### Data for the task ###
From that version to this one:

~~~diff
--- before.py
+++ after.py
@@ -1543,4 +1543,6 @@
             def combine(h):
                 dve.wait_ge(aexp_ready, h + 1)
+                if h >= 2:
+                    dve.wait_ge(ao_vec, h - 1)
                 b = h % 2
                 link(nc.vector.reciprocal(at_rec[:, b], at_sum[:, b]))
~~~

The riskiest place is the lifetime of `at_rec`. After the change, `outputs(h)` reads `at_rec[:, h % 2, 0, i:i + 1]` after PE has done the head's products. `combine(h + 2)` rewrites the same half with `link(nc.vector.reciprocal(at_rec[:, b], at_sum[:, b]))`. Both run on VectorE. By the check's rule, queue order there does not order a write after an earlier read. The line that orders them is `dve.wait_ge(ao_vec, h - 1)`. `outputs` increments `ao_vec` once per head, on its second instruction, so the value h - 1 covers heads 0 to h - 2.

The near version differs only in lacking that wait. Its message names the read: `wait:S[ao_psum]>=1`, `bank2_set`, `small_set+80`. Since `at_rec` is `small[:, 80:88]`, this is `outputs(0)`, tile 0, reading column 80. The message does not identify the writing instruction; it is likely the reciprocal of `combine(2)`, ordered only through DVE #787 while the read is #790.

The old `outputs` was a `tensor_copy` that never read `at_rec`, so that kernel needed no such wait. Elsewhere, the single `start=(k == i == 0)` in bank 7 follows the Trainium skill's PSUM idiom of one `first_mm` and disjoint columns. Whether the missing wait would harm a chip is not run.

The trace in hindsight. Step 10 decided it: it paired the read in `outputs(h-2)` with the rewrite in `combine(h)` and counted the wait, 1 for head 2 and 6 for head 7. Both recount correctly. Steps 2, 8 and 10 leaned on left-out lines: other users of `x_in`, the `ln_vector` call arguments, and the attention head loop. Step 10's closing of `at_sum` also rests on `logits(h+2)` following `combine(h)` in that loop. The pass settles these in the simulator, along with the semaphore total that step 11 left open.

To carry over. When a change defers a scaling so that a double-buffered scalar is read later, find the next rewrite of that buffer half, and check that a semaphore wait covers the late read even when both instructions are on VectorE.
###
Return all of the entries exactly as written.

From that version to this one:

~~~diff
--- before.py
+++ after.py
@@ -1543,4 +1543,6 @@
             def combine(h):
                 dve.wait_ge(aexp_ready, h + 1)
+                if h >= 2:
+                    dve.wait_ge(ao_vec, h - 1)
                 b = h % 2
                 link(nc.vector.reciprocal(at_rec[:, b], at_sum[:, b]))
~~~

The riskiest place is the lifetime of `at_rec`. After the change, `outputs(h)` reads `at_rec[:, h % 2, 0, i:i + 1]` after PE has done the head's products. `combine(h + 2)` rewrites the same half with `link(nc.vector.reciprocal(at_rec[:, b], at_sum[:, b]))`. Both run on VectorE. By the check's rule, queue order there does not order a write after an earlier read. The line that orders them is `dve.wait_ge(ao_vec, h - 1)`. `outputs` increments `ao_vec` once per head, on its second instruction, so the value h - 1 covers heads 0 to h - 2.

The near version differs only in lacking that wait. Its message names the read: `wait:S[ao_psum]>=1`, `bank2_set`, `small_set+80`. Since `at_rec` is `small[:, 80:88]`, this is `outputs(0)`, tile 0, reading column 80. The message does not identify the writing instruction; it is likely the reciprocal of `combine(2)`, ordered only through DVE #787 while the read is #790.

The old `outputs` was a `tensor_copy` that never read `at_rec`, so that kernel needed no such wait. Elsewhere, the single `start=(k == i == 0)` in bank 7 follows the Trainium skill's PSUM idiom of one `first_mm` and disjoint columns. Whether the missing wait would harm a chip is not run.

The trace in hindsight. Step 10 decided it: it paired the read in `outputs(h-2)` with the rewrite in `combine(h)` and counted the wait, 1 for head 2 and 6 for head 7. Both recount correctly. Steps 2, 8 and 10 leaned on left-out lines: other users of `x_in`, the `ln_vector` call arguments, and the attention head loop. Step 10's closing of `at_sum` also rests on `logits(h+2)` following `combine(h)` in that loop. The pass settles these in the simulator, along with the semaphore total that step 11 left open.

To carry over. When a change defers a scaling so that a double-buffered scalar is read later, find the next rewrite of that buffer half, and check that a semaphore wait covers the late read even when both instructions are on VectorE.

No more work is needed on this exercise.